• [Aim of the exercise]: Find the lines below holding the word "runs" and copy each of them.

[[ Dataset content open ]]

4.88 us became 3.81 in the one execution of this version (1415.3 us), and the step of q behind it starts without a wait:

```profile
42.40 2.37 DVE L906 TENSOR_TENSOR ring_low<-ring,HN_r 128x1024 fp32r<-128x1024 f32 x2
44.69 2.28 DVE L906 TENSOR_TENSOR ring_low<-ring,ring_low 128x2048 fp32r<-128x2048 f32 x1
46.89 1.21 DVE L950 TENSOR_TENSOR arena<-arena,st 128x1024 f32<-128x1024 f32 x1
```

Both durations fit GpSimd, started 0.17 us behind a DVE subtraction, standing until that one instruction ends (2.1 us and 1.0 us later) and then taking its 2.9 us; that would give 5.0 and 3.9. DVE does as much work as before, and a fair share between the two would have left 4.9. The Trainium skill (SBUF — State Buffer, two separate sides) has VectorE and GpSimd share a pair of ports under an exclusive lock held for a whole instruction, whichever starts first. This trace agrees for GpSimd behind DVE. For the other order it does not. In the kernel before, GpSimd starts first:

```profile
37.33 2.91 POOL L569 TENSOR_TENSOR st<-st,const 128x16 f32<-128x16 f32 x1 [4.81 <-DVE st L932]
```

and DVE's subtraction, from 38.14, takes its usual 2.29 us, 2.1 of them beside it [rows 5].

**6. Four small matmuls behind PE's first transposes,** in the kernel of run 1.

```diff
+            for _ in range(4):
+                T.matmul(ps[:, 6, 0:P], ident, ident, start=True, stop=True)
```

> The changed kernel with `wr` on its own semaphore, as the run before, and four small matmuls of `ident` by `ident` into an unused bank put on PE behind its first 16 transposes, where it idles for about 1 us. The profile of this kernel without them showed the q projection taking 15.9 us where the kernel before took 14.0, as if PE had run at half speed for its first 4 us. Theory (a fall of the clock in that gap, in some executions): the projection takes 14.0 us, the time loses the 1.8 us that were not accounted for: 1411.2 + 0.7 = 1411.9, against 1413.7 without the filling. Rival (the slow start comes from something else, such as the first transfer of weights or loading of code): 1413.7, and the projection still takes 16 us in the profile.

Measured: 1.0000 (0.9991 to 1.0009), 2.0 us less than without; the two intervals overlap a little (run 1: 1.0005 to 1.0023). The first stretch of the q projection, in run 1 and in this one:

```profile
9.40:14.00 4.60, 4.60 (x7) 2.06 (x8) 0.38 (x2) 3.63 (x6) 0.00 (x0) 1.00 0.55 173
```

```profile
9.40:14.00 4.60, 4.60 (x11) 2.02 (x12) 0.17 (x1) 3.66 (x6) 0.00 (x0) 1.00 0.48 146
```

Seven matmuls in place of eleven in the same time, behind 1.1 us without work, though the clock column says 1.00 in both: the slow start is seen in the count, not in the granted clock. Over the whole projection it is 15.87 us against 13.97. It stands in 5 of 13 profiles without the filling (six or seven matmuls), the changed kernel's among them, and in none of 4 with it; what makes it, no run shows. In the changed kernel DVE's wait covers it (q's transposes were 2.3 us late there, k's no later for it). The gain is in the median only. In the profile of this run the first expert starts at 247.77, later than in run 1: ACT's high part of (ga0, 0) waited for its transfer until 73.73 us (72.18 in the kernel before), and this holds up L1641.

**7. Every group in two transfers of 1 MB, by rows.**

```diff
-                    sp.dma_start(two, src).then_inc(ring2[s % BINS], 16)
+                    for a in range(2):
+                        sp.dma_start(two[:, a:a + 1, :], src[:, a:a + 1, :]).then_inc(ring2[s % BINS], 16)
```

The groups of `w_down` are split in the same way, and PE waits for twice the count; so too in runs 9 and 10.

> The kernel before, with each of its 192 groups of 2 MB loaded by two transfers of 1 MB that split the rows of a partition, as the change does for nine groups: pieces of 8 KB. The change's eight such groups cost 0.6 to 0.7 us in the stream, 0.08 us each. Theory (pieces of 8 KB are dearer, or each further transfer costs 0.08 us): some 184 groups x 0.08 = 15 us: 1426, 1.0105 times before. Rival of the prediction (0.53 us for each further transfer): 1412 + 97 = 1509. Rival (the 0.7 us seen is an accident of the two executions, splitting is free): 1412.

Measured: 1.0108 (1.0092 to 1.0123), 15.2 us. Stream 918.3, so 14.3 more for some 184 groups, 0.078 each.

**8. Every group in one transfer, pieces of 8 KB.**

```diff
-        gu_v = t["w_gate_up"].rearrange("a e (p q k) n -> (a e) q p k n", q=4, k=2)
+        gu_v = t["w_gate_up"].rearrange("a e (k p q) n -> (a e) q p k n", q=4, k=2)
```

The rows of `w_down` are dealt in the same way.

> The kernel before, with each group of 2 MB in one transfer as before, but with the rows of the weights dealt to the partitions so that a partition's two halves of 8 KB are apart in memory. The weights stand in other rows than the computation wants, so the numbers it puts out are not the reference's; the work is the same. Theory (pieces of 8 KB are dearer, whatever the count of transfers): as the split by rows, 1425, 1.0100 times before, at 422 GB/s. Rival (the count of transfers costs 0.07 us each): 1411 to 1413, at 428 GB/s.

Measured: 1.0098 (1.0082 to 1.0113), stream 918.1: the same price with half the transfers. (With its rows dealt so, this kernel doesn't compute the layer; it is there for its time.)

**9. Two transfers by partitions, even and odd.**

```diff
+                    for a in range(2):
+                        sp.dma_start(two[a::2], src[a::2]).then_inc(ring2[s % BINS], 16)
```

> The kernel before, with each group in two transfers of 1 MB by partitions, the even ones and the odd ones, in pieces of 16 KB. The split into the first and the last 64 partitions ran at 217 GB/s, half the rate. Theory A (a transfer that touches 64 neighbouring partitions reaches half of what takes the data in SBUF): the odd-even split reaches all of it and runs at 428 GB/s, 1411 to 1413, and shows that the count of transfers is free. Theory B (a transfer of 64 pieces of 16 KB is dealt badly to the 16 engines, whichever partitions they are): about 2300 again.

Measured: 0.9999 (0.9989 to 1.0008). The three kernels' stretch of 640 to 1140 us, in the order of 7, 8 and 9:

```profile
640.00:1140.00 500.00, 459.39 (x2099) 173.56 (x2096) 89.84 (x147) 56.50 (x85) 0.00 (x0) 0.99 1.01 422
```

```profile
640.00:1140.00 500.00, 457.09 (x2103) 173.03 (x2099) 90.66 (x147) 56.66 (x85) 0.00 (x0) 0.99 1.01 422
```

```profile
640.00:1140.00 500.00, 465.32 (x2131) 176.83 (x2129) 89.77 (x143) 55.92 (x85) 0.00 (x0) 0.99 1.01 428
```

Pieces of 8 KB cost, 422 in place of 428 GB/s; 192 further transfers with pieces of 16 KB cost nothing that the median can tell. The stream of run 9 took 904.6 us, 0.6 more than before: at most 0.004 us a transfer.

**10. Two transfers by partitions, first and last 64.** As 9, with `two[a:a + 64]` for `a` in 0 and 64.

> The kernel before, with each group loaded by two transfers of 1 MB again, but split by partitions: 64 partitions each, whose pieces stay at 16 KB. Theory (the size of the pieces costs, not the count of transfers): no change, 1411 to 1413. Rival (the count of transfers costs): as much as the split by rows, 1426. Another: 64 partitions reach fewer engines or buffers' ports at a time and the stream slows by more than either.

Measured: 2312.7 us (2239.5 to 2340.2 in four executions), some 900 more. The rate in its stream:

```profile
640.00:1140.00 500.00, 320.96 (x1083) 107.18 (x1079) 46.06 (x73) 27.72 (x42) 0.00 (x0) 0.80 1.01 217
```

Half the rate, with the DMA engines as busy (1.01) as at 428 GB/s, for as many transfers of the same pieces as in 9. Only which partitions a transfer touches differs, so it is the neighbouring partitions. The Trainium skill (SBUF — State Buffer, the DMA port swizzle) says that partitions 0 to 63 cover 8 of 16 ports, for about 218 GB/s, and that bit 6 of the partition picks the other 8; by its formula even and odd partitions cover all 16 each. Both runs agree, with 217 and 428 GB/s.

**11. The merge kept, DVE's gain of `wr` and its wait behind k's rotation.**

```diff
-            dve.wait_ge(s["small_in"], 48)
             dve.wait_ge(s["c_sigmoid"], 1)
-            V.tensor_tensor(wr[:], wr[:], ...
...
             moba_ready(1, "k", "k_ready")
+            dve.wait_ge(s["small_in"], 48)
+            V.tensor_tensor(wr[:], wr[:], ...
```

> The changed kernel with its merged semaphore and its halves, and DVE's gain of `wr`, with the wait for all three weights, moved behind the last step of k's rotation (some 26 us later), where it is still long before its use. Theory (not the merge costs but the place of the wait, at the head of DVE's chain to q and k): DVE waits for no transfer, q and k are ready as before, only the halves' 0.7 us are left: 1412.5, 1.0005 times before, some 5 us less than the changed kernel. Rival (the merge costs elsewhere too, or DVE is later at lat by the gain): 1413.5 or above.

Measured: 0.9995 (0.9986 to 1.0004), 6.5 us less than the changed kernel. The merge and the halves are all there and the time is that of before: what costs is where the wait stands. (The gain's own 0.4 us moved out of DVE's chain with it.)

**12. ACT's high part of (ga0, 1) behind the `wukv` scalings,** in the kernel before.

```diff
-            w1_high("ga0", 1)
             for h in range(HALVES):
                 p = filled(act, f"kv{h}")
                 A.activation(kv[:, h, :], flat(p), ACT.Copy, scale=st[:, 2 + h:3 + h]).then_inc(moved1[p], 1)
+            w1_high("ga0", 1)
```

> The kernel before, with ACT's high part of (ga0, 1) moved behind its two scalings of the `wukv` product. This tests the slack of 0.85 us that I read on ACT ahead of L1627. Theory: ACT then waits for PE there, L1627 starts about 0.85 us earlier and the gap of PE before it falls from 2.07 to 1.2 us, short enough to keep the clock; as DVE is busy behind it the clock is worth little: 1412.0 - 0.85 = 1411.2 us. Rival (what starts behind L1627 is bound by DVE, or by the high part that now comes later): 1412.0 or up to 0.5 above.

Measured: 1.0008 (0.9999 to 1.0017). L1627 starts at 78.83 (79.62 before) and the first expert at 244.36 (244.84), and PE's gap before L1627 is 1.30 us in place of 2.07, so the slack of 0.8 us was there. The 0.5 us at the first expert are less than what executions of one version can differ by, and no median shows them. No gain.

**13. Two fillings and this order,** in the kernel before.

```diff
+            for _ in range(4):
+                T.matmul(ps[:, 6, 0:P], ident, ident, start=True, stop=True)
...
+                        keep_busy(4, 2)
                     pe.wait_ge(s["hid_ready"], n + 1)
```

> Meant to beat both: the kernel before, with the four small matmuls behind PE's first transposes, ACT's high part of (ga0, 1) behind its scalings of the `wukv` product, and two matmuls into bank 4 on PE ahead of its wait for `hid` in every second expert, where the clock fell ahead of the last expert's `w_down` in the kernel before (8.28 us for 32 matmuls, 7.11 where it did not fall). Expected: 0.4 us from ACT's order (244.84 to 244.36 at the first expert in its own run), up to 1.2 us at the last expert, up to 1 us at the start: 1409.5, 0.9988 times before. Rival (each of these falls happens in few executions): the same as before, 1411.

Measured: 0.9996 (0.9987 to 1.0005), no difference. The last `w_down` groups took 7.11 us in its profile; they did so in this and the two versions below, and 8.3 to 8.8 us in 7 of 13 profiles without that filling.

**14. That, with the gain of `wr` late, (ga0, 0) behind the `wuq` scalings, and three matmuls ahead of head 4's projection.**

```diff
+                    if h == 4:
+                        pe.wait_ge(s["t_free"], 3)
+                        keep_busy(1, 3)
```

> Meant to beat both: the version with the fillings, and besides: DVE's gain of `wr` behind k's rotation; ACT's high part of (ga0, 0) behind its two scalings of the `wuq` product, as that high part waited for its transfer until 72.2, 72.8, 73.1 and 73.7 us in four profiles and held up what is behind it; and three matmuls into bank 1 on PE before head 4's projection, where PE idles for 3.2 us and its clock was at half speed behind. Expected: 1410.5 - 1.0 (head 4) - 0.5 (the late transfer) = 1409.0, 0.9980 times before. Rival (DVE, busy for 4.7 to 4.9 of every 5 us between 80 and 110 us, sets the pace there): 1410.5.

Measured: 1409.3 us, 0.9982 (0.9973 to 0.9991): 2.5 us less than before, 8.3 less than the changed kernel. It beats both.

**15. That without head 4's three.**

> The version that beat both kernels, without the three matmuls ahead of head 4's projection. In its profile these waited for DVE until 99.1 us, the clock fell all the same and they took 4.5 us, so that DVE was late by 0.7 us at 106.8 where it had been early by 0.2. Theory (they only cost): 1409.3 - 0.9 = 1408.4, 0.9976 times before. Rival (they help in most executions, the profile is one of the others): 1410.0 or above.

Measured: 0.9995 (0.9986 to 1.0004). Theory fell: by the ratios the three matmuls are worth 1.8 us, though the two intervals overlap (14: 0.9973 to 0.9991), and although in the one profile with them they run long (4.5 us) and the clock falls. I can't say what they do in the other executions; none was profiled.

[[ Dataset content closed ]]

• [Output for this task]:
The groups of `w_down` are split in the same way, and PE waits for twice the count; so too in runs 9 and 10.
> The kernel before, with each group in two transfers of 1 MB by partitions, the even ones and the odd ones, in pieces of 16 KB. The split into the first and the last 64 partitions ran at 217 GB/s, half the rate. Theory A (a transfer that touches 64 neighbouring partitions reaches half of what takes the data in SBUF): the odd-even split reaches all of it and runs at 428 GB/s, 1411 to 1413, and shows that the count of transfers is free. Theory B (a transfer of 64 pieces of 16 KB is dealt badly to the 16 engines, whichever partitions they are): about 2300 again.
Half the rate, with the DMA engines as busy (1.01) as at 428 GB/s, for as many transfers of the same pieces as in 9. Only which partitions a transfer touches differs, so it is the neighbouring partitions. The Trainium skill (SBUF — State Buffer, the DMA port swizzle) says that partitions 0 to 63 cover 8 of 16 ports, for about 218 GB/s, and that bit 6 of the partition picks the other 8; by its formula even and odd partitions cover all 16 each. Both runs agree, with 217 and 428 GB/s.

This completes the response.